**Exercise prompt:**
A line below contains "return y + b.astype(u.dtype)", and a later one contains "D_LRU) + bx.astype(F32))". Repeat both, with every line between them, exactly.

START Listed entries

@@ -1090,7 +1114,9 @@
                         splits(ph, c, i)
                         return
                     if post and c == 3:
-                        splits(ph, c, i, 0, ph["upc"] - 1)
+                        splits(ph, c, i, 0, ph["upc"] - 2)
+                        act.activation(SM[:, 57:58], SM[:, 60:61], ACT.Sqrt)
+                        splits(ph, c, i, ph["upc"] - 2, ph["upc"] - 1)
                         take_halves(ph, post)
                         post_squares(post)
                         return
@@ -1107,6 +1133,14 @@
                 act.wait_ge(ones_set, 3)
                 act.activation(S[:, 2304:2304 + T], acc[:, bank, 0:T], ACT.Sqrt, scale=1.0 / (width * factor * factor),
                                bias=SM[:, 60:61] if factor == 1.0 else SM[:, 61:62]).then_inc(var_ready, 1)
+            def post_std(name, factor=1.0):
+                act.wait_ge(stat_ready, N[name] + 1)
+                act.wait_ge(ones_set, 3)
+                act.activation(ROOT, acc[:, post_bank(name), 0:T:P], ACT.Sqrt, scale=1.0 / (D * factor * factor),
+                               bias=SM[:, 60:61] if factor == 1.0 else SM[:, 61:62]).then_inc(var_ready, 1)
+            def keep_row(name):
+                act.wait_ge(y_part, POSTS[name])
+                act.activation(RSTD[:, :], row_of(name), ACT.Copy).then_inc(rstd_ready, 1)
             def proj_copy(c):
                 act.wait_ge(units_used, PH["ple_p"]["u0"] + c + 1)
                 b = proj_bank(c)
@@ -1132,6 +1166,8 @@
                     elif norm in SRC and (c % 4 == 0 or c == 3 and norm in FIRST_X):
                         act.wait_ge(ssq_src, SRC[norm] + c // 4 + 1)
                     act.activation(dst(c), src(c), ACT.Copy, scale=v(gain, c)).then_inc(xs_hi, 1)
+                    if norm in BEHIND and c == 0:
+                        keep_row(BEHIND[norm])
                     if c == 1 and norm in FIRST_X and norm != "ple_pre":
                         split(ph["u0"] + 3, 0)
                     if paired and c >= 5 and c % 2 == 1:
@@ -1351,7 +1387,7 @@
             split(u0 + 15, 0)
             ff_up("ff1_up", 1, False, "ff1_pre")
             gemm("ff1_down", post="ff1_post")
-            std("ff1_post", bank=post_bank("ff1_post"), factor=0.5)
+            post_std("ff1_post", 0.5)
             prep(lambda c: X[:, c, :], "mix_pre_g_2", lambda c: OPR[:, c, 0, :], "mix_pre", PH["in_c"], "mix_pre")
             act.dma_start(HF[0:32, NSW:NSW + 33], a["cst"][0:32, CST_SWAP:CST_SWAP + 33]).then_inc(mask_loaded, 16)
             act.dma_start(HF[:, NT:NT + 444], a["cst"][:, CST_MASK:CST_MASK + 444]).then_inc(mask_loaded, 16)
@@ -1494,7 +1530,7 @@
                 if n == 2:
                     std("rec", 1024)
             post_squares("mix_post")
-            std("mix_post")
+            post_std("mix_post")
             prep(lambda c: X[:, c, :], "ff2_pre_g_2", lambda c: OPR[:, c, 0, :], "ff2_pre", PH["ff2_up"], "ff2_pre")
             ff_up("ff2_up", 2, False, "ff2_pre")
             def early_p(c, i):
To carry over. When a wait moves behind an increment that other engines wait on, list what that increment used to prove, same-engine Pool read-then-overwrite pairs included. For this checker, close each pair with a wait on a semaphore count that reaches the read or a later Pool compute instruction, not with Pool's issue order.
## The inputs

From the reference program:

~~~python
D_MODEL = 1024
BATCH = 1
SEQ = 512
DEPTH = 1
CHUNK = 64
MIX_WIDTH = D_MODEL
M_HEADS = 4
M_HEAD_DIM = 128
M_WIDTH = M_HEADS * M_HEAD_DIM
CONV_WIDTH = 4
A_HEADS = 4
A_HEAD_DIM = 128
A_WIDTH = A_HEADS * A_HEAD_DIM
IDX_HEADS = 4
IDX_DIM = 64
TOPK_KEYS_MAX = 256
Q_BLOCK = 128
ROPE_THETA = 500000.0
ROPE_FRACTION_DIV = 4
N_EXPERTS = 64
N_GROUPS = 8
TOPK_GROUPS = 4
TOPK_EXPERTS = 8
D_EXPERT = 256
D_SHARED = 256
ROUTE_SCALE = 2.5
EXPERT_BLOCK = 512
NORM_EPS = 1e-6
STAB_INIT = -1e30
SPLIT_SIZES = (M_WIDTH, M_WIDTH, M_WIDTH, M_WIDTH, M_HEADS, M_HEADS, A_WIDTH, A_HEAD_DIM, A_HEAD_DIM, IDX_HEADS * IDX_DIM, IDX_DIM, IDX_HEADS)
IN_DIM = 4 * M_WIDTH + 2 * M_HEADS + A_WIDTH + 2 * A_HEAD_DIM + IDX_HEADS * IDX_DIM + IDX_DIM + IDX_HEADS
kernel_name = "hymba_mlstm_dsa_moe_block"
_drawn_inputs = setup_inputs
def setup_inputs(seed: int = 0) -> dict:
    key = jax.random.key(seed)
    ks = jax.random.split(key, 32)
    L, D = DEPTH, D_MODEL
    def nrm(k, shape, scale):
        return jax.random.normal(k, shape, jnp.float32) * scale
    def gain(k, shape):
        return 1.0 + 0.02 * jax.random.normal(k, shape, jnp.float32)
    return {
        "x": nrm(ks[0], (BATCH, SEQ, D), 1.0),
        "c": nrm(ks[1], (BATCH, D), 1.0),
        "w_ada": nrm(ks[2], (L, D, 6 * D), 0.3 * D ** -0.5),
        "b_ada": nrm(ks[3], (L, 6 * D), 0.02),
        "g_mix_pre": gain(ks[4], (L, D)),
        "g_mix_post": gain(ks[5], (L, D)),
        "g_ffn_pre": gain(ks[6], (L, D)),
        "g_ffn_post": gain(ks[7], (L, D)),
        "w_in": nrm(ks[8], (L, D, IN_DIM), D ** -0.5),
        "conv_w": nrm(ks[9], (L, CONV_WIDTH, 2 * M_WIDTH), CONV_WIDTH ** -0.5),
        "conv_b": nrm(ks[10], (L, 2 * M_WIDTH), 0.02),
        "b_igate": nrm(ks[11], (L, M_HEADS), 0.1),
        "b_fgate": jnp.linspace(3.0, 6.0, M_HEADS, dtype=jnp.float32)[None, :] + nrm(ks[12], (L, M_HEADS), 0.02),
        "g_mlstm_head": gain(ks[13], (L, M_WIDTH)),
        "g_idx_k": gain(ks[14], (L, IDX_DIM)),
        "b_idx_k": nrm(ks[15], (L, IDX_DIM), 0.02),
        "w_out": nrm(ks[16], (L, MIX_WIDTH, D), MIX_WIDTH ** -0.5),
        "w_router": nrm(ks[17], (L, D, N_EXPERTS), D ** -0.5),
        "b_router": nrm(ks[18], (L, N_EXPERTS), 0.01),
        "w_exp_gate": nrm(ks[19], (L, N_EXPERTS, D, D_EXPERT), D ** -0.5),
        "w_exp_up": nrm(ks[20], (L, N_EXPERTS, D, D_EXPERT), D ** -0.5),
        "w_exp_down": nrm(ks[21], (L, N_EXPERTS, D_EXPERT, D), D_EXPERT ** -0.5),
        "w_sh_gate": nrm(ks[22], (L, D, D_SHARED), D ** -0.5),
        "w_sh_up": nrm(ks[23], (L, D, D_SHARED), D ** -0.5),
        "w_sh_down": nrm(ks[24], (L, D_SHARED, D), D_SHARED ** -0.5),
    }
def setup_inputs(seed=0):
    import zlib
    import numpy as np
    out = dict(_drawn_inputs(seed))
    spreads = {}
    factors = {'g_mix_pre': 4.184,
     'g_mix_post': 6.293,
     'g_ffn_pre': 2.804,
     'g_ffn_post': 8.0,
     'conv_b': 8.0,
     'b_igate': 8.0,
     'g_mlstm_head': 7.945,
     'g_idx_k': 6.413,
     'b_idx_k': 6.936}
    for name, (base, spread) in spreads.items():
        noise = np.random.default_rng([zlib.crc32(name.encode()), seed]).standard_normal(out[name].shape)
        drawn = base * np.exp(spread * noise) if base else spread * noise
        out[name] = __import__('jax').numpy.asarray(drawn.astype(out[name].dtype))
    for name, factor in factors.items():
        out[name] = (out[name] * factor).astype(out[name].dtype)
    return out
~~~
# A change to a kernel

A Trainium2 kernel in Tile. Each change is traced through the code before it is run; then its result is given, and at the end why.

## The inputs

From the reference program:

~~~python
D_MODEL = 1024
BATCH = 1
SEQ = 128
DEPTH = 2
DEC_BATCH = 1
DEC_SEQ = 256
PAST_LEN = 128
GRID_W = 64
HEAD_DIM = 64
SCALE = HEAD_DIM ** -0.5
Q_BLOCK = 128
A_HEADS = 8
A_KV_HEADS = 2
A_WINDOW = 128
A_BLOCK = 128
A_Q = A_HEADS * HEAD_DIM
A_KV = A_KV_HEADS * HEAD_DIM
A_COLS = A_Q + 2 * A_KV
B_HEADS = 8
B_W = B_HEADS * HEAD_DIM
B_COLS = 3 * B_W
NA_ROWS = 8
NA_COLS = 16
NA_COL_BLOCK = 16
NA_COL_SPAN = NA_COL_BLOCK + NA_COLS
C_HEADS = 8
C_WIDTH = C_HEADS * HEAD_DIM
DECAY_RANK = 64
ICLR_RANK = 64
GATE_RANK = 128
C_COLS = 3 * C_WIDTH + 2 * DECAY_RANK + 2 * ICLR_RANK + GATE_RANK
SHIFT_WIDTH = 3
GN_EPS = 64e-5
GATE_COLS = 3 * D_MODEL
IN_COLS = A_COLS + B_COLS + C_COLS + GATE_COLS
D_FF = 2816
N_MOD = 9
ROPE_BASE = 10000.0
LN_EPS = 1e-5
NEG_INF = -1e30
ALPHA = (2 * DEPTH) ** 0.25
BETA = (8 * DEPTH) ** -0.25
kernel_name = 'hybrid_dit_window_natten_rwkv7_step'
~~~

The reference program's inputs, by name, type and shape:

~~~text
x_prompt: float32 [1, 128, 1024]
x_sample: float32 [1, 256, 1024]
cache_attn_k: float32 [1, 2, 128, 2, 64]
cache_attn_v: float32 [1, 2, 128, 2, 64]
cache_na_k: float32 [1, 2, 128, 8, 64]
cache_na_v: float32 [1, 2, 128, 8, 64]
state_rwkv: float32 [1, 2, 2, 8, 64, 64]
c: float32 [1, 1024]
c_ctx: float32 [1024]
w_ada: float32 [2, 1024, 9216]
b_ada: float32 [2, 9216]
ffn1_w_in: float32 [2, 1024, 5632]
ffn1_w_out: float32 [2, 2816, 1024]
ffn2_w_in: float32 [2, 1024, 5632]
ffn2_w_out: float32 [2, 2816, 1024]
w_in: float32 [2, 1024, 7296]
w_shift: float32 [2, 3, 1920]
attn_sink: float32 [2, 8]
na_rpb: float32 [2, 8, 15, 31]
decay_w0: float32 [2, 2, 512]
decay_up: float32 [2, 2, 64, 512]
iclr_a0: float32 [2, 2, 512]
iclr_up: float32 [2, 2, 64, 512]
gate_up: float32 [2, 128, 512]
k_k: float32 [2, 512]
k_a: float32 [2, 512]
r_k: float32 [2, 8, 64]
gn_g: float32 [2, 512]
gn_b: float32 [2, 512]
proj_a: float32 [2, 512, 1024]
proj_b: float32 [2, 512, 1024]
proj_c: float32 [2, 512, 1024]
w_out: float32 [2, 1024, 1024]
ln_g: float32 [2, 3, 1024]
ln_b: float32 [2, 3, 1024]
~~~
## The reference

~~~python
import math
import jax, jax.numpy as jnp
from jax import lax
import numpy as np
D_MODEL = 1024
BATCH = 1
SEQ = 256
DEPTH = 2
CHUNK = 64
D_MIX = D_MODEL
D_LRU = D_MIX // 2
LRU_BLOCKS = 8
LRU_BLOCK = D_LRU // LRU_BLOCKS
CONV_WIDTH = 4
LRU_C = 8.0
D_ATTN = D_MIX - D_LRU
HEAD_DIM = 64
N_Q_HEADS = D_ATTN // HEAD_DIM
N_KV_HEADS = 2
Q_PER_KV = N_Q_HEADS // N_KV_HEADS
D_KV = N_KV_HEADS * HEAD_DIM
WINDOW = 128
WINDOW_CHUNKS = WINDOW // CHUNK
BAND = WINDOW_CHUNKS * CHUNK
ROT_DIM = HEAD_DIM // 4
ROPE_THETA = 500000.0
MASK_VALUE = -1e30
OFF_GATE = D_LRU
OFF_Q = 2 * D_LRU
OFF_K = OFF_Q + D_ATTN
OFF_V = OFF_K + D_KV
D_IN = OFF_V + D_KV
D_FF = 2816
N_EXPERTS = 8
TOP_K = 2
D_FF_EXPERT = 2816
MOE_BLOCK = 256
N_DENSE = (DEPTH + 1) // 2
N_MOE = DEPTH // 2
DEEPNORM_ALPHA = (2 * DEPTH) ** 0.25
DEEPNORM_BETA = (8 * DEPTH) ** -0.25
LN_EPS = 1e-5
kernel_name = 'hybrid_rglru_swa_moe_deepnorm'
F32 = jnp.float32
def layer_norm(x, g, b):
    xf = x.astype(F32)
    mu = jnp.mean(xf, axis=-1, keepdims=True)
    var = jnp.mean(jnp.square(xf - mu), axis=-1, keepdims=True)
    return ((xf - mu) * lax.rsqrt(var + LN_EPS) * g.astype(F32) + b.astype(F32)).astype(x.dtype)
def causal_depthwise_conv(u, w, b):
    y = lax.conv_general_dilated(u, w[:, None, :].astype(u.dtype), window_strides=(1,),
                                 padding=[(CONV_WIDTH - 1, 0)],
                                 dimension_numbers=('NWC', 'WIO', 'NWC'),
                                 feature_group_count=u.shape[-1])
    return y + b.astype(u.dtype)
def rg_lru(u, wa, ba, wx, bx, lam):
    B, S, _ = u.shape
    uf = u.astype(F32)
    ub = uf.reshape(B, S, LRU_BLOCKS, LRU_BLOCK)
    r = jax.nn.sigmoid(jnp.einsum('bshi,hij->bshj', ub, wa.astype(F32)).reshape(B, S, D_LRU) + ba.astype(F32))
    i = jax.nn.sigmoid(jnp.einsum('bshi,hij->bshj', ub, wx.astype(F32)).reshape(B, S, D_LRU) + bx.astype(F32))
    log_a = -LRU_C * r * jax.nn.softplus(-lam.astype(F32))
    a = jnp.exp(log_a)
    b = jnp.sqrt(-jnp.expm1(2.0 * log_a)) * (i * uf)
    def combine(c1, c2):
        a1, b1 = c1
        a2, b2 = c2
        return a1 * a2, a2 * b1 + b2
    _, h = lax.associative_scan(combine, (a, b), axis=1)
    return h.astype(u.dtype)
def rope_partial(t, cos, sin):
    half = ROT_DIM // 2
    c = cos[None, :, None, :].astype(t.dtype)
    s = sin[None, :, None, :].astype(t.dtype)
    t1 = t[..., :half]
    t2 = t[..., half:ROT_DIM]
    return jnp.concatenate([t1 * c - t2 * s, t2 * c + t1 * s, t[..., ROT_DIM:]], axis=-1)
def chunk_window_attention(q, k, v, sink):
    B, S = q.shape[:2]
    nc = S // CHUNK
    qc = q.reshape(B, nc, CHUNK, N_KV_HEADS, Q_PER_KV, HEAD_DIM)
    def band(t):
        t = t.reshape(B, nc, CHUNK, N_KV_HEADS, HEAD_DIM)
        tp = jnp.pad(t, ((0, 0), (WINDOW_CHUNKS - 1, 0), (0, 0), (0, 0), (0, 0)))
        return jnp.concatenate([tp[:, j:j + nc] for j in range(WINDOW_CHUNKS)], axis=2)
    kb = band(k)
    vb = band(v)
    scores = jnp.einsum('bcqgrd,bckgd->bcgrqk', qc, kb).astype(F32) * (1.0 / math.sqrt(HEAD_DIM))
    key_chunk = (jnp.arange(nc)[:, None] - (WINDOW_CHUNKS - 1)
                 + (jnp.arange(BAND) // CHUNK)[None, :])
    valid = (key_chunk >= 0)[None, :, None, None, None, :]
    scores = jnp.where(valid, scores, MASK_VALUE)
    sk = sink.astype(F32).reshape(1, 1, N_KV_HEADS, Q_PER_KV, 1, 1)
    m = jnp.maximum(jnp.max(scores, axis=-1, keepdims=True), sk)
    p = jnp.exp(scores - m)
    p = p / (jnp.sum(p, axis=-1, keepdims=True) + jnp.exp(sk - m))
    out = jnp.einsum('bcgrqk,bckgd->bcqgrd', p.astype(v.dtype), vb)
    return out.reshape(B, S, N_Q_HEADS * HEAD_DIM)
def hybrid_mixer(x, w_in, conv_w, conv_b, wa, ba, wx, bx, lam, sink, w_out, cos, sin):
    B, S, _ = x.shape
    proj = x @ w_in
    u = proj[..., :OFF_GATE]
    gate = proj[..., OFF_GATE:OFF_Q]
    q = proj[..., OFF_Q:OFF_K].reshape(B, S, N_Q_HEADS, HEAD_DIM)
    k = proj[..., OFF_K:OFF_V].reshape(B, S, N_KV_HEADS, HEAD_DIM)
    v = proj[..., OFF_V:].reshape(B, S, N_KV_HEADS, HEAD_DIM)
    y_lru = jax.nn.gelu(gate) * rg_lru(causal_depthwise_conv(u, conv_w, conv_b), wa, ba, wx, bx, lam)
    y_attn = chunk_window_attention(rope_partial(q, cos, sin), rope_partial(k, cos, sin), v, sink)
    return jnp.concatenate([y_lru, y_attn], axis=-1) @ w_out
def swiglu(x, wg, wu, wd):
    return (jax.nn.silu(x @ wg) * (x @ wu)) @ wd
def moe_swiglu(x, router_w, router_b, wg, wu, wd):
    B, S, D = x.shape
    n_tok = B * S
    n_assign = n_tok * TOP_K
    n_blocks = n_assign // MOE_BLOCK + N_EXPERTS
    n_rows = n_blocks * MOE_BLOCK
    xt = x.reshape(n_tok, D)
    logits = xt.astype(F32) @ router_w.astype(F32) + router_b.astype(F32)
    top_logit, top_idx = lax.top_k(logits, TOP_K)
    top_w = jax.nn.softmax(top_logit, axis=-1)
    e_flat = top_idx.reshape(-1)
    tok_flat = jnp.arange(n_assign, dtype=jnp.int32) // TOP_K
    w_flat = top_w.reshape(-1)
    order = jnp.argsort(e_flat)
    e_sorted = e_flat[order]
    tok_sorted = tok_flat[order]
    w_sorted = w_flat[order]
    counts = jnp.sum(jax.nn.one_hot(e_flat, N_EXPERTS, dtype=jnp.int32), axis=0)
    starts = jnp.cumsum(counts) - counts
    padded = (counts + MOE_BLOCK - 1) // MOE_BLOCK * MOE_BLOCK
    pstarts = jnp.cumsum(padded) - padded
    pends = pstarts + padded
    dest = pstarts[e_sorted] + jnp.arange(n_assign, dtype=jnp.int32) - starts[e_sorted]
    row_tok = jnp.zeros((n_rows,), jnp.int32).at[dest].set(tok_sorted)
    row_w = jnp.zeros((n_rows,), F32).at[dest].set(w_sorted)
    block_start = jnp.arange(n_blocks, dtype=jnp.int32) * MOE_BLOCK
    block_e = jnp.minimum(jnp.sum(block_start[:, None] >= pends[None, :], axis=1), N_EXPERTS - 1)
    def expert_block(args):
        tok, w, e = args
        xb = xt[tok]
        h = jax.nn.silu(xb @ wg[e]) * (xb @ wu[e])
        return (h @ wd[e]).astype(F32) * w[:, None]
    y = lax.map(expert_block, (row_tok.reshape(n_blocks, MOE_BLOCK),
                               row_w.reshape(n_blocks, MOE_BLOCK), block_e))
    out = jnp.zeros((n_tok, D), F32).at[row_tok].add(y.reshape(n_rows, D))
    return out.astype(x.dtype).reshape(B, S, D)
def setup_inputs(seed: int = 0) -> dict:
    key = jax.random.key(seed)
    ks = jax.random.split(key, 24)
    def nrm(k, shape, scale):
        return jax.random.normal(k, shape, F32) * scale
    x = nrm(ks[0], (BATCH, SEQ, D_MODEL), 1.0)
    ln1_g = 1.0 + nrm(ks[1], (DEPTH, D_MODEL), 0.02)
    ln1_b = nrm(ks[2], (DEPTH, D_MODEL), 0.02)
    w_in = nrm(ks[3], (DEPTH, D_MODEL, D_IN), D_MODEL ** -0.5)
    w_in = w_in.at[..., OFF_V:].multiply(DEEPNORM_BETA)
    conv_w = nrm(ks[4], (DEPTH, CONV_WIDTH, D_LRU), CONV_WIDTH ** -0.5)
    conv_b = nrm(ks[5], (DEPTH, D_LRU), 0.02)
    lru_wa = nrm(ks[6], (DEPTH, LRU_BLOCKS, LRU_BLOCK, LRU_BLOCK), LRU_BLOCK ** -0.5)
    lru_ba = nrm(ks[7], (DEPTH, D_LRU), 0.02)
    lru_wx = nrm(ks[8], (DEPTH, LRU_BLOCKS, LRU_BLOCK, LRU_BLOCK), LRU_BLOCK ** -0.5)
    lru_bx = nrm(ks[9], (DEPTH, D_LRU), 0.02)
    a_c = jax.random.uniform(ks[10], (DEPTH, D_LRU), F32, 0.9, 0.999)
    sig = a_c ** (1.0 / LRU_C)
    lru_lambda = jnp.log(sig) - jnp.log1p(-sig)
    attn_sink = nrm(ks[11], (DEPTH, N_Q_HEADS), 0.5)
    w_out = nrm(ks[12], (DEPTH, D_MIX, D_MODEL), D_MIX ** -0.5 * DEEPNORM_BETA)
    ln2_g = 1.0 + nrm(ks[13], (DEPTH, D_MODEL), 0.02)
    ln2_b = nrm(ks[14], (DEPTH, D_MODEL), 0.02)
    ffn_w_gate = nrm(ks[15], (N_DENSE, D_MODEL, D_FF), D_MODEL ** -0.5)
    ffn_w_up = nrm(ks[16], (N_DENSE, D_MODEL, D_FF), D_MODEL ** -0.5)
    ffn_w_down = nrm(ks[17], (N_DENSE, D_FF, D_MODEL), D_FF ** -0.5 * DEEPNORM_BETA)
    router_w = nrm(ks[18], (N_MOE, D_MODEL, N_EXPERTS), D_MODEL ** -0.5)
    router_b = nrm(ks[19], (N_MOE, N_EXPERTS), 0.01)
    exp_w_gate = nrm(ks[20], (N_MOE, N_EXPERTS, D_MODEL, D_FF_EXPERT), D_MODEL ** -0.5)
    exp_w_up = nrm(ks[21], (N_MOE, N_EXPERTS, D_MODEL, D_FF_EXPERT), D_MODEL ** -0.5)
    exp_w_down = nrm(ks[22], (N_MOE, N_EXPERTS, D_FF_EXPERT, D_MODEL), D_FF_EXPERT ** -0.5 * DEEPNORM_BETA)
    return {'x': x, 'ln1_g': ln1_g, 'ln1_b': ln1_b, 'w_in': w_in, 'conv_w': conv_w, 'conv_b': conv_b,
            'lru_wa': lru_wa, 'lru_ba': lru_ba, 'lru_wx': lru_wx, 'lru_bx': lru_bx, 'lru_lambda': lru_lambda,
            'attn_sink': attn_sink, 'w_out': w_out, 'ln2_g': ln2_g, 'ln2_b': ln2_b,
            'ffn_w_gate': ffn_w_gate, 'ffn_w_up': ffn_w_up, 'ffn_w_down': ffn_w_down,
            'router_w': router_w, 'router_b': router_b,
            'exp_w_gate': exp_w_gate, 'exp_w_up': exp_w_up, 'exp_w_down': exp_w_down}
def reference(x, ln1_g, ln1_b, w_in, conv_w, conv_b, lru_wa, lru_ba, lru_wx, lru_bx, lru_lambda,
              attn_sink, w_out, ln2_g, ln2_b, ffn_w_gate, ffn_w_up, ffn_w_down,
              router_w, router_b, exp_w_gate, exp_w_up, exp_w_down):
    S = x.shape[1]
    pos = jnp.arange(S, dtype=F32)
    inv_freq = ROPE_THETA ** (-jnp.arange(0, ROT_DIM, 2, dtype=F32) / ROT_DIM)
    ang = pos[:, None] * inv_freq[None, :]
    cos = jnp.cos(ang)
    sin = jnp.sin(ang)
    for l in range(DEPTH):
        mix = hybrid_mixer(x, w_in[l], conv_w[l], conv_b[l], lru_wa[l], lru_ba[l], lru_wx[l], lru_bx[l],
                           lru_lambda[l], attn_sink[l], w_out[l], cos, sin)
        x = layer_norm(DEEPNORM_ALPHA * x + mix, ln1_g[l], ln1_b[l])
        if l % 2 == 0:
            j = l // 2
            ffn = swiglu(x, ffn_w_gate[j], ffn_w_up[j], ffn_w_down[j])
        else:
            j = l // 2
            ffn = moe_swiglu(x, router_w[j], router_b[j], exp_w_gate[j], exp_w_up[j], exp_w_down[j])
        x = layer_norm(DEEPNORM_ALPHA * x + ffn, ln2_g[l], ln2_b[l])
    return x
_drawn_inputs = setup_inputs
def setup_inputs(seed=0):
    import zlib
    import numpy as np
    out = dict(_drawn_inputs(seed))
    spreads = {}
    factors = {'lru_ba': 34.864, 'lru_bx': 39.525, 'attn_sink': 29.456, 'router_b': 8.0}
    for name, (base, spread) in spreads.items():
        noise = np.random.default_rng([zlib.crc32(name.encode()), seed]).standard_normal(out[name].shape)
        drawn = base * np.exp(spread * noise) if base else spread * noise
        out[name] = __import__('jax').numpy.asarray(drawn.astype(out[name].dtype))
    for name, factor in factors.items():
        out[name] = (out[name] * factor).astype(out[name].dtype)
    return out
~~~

END Listed entries

**Response area:**
    return y + b.astype(u.dtype)
def rg_lru(u, wa, ba, wx, bx, lam):
    B, S, _ = u.shape
    uf = u.astype(F32)
    ub = uf.reshape(B, S, LRU_BLOCKS, LRU_BLOCK)
    r = jax.nn.sigmoid(jnp.einsum('bshi,hij->bshj', ub, wa.astype(F32)).reshape(B, S, D_LRU) + ba.astype(F32))
    i = jax.nn.sigmoid(jnp.einsum('bshi,hij->bshj', ub, wx.astype(F32)).reshape(B, S, D_LRU) + bx.astype(F32))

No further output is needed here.